§ **Your objective**: Read through the records below and copy each line that uses the word "gates".

Dataset excerpts:

──────────

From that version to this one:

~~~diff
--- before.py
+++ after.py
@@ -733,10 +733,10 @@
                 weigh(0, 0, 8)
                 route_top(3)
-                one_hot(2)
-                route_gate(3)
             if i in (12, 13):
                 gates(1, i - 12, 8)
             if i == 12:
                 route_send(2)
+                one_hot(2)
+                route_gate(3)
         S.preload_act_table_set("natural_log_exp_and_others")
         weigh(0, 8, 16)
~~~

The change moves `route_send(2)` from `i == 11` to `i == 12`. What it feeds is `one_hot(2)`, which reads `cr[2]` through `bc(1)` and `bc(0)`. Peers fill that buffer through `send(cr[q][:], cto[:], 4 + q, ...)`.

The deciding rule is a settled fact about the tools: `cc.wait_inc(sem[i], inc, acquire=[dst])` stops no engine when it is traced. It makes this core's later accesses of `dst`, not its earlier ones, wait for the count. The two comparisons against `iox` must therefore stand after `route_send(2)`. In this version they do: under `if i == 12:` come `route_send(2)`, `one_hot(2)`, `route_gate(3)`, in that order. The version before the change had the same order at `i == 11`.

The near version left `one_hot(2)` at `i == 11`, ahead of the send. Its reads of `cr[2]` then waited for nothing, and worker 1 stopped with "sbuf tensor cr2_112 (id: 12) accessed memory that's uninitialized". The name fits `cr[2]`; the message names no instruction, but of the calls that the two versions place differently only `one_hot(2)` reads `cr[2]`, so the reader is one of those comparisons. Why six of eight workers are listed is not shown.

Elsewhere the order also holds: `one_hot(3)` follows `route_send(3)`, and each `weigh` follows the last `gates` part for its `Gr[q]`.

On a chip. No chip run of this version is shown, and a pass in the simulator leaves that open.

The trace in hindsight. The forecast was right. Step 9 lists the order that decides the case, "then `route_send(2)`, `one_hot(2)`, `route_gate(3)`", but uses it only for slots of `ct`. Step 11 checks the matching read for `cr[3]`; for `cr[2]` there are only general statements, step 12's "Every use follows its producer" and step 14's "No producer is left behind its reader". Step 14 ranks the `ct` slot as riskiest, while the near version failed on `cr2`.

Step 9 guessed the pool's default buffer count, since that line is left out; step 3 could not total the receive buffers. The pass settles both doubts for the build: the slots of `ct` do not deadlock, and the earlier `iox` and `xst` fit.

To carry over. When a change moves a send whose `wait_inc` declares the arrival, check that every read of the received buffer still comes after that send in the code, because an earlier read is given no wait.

──────────

§ **Your solution**:
                 gates(1, i - 12, 8)
Elsewhere the order also holds: `one_hot(3)` follows `route_send(3)`, and each `weigh` follows the last `gates` part for its `Gr[q]`.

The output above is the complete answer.